Which lines of the entries below hold the word "becomes"? Report each of them.

○ ○ ○ ○

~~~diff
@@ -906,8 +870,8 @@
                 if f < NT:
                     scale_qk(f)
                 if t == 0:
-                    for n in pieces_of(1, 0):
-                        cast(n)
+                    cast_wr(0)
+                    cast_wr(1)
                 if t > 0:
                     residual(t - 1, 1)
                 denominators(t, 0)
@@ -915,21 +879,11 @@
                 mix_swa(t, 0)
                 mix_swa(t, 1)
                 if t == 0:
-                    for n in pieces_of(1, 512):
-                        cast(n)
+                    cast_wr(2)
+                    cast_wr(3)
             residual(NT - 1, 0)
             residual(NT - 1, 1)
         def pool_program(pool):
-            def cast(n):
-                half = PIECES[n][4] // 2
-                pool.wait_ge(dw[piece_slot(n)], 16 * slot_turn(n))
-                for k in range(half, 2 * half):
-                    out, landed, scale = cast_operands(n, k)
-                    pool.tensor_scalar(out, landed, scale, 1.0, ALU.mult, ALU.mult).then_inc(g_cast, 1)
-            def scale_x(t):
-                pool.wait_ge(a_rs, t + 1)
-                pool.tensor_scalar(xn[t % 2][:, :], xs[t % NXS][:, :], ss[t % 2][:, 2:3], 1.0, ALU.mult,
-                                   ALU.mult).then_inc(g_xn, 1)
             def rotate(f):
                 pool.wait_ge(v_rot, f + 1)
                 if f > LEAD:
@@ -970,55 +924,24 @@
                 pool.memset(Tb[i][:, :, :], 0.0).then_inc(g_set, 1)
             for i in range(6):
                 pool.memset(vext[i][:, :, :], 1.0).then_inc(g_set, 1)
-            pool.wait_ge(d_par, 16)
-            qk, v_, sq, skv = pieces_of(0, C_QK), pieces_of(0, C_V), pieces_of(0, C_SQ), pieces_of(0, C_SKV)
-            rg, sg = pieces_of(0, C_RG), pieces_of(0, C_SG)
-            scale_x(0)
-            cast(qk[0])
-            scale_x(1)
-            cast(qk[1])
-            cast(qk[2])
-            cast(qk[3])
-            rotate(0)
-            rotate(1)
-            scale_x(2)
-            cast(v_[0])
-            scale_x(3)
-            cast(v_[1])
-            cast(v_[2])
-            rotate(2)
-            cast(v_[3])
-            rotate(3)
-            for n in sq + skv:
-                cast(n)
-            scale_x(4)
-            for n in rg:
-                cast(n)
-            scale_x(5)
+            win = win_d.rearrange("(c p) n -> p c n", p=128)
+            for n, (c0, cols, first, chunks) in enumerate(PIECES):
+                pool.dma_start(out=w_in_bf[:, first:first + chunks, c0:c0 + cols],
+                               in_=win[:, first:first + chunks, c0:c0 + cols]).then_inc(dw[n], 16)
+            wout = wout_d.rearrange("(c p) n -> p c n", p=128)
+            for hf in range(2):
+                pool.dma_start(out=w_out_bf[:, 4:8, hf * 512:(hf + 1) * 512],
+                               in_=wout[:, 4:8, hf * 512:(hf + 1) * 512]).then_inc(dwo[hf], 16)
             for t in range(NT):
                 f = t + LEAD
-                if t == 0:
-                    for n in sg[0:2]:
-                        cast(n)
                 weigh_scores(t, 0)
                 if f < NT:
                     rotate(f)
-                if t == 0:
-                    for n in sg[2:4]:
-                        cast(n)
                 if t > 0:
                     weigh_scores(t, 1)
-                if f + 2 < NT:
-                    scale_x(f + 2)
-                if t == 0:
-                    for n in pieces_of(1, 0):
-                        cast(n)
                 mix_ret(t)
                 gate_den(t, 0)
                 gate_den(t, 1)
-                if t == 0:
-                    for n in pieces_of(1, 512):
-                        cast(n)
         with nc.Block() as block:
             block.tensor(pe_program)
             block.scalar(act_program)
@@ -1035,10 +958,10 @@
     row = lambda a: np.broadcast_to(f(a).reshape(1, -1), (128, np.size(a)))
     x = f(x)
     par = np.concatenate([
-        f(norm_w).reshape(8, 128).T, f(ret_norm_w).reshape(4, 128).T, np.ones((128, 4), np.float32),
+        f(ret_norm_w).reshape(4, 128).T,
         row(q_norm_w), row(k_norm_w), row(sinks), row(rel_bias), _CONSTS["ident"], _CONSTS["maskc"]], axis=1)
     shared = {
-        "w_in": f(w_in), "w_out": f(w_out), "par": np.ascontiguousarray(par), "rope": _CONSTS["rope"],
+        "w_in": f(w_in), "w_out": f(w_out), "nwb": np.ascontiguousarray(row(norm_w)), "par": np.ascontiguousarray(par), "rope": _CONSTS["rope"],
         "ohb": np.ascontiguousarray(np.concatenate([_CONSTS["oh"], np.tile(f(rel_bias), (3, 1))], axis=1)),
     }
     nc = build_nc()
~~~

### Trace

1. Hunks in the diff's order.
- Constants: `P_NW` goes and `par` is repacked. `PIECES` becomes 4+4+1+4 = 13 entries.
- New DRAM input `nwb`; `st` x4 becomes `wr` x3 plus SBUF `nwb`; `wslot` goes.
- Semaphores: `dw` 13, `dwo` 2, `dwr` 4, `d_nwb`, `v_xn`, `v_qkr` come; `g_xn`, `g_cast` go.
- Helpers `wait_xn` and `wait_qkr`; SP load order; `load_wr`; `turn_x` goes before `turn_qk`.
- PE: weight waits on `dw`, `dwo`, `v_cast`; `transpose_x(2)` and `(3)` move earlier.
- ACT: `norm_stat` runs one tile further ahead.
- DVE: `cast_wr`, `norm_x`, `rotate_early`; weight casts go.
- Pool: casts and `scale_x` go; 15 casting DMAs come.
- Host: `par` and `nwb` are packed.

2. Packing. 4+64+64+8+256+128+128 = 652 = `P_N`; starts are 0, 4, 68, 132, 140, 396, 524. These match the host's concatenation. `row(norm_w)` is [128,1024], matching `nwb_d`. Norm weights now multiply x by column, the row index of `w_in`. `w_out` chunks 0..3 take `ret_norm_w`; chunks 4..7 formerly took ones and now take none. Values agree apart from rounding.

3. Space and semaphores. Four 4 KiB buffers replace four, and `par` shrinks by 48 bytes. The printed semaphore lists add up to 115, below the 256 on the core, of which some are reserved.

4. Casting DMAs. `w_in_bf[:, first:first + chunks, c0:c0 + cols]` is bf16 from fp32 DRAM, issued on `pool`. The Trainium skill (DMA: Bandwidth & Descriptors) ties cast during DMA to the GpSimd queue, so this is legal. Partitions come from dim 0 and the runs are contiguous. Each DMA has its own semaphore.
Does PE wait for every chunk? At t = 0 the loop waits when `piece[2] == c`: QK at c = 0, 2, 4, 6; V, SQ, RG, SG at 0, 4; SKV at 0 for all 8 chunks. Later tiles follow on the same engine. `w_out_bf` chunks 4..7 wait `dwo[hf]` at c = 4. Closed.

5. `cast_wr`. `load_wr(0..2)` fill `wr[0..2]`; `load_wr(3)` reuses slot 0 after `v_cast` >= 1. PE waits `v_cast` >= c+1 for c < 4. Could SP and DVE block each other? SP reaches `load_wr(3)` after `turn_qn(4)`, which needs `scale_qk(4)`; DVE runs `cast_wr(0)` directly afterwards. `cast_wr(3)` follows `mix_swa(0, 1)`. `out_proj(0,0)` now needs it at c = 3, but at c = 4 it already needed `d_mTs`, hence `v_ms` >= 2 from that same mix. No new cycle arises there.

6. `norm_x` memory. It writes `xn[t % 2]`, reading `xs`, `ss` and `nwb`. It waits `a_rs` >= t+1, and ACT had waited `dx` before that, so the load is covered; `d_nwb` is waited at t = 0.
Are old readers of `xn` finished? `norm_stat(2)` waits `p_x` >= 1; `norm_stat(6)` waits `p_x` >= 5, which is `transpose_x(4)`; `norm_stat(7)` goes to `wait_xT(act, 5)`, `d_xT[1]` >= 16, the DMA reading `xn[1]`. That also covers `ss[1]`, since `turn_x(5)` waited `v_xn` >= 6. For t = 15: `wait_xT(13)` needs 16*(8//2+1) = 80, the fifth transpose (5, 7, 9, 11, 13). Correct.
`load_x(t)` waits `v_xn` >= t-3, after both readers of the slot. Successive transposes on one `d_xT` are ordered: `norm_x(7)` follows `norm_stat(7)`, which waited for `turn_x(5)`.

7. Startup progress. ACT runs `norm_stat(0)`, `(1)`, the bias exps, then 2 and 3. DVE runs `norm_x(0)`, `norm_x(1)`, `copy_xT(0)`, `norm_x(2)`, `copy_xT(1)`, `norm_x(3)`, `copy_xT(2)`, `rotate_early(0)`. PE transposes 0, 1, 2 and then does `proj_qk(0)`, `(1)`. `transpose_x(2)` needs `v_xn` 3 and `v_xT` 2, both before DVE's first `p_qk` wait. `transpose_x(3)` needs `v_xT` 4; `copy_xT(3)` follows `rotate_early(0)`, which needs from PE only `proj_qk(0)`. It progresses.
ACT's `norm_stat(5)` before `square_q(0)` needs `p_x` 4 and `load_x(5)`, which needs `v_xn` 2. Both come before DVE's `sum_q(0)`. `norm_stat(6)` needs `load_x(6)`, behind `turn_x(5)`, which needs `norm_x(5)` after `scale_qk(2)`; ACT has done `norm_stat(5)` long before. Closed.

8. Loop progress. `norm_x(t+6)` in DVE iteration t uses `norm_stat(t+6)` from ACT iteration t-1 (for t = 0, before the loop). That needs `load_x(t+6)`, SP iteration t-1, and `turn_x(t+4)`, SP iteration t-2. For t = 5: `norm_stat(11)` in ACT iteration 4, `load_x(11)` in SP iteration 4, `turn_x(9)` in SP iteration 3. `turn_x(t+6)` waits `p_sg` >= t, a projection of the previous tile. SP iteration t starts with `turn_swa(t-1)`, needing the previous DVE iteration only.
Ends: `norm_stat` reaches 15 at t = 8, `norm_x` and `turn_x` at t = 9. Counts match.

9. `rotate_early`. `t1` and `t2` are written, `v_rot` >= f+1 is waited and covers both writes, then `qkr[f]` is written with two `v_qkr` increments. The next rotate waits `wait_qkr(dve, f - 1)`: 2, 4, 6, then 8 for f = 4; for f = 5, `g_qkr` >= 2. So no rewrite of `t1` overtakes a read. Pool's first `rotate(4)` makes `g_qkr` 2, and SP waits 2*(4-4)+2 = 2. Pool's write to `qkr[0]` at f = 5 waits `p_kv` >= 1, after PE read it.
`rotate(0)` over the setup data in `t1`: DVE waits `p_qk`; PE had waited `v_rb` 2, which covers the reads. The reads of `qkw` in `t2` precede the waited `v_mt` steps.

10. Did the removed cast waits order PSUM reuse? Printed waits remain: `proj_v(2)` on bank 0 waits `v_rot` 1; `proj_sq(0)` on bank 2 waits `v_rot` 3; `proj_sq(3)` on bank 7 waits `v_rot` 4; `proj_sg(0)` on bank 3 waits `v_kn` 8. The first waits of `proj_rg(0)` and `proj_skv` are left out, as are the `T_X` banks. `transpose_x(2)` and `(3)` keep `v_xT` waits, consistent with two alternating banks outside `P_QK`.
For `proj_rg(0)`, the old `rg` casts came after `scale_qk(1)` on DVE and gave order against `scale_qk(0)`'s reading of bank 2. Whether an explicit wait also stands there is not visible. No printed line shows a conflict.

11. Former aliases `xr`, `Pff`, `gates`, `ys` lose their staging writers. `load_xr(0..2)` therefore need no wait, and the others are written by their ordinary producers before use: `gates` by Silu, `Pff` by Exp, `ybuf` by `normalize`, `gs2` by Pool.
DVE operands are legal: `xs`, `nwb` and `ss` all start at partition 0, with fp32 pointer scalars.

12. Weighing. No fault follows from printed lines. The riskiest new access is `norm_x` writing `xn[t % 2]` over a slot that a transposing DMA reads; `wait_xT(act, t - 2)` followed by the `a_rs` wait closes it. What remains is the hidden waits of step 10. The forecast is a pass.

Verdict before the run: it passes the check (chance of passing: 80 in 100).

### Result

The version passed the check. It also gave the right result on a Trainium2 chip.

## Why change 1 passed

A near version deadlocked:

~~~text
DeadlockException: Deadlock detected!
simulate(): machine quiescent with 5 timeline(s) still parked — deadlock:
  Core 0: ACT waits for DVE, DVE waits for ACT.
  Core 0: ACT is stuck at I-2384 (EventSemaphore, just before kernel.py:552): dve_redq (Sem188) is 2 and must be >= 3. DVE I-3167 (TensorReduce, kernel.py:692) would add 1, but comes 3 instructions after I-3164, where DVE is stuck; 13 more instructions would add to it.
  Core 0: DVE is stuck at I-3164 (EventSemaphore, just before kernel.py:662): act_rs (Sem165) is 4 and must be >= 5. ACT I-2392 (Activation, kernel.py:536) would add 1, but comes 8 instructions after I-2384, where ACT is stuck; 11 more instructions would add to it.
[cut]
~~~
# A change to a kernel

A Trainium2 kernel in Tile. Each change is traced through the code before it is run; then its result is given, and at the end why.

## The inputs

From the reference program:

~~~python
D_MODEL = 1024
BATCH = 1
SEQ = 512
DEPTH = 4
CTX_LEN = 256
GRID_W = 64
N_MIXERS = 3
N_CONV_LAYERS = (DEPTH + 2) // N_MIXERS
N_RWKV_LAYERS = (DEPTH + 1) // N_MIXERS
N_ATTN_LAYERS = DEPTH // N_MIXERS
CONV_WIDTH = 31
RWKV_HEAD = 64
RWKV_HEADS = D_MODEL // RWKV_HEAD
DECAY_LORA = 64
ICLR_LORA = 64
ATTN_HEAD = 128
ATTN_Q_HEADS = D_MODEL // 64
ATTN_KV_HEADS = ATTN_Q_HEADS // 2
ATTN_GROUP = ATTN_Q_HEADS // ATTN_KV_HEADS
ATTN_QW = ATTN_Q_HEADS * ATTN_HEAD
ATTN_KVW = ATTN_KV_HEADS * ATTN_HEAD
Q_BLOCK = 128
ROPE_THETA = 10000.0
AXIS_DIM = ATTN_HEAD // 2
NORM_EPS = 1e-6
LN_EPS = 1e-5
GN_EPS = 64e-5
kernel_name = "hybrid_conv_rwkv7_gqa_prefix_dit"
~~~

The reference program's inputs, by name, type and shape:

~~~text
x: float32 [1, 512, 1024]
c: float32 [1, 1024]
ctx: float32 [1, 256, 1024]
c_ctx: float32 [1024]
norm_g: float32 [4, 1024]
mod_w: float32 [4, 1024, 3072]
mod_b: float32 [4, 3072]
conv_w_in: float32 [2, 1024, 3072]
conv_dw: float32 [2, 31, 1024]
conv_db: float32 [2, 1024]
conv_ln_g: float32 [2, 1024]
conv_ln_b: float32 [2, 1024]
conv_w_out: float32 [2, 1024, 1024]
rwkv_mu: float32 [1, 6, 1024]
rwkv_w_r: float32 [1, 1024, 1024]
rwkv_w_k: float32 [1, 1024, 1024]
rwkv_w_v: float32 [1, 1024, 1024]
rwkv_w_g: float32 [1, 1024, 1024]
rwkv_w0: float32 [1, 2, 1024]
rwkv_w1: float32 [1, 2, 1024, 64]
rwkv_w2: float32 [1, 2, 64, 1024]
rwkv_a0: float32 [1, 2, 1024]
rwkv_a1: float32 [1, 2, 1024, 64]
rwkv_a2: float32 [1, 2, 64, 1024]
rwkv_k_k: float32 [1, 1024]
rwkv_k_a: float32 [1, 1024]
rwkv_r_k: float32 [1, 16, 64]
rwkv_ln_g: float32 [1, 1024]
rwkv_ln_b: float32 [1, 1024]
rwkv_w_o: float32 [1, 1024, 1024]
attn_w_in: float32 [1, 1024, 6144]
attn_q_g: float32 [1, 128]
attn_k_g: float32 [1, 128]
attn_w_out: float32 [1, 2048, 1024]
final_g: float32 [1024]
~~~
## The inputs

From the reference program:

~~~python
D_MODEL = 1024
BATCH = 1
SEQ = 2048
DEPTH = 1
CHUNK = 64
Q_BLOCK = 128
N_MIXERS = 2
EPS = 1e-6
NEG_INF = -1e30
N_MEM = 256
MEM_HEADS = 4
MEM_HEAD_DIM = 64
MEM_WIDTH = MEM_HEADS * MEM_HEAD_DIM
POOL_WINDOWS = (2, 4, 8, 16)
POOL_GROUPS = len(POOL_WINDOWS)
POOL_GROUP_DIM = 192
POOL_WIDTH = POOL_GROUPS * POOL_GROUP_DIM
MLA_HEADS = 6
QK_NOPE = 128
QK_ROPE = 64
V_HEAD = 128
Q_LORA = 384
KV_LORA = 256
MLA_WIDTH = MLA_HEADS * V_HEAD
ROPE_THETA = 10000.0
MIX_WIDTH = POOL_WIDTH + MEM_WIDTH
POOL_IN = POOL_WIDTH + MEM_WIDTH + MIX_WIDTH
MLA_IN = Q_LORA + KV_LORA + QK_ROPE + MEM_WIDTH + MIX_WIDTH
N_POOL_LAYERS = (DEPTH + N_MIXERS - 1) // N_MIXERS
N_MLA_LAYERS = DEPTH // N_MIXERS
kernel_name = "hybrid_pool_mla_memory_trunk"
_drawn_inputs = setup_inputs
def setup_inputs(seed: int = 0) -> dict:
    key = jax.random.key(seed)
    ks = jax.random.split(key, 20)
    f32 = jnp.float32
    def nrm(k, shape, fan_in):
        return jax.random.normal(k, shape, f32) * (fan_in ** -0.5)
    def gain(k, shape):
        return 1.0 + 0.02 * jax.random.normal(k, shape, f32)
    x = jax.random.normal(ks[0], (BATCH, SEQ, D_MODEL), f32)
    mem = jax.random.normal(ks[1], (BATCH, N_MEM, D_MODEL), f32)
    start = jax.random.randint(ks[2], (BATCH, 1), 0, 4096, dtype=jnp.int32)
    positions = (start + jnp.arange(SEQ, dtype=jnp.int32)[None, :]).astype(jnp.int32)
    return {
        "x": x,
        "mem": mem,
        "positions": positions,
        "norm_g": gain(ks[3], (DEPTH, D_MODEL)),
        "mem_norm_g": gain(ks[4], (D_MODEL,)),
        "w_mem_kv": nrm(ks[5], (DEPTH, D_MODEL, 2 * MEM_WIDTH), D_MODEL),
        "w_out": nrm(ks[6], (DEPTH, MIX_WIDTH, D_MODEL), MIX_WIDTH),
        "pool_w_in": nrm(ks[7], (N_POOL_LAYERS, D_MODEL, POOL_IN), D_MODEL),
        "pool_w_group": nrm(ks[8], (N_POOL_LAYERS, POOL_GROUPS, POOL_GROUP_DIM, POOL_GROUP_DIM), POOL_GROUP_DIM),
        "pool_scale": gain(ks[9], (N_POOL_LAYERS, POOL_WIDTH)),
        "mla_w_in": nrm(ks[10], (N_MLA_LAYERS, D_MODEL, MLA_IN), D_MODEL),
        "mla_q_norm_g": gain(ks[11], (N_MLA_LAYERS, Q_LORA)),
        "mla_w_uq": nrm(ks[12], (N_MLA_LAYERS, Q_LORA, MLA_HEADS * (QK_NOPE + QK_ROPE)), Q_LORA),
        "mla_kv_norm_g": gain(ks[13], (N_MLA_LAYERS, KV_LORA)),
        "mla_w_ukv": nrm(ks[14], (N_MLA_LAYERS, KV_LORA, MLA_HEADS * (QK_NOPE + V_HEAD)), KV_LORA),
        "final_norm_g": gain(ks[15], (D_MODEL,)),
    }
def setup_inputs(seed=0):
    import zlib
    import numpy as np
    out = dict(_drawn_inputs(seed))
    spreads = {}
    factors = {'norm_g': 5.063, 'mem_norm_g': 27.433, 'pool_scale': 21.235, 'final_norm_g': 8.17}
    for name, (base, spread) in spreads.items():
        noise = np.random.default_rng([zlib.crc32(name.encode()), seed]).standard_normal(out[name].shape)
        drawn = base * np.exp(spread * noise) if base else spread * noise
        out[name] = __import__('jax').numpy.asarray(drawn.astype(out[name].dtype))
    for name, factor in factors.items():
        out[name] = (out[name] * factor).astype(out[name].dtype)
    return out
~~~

○ ○ ○ ○

■ RESPONSE BELOW ■
- Constants: `P_NW` goes and `par` is repacked. `PIECES` becomes 4+4+1+4 = 13 entries.
- New DRAM input `nwb`; `st` x4 becomes `wr` x3 plus SBUF `nwb`; `wslot` goes.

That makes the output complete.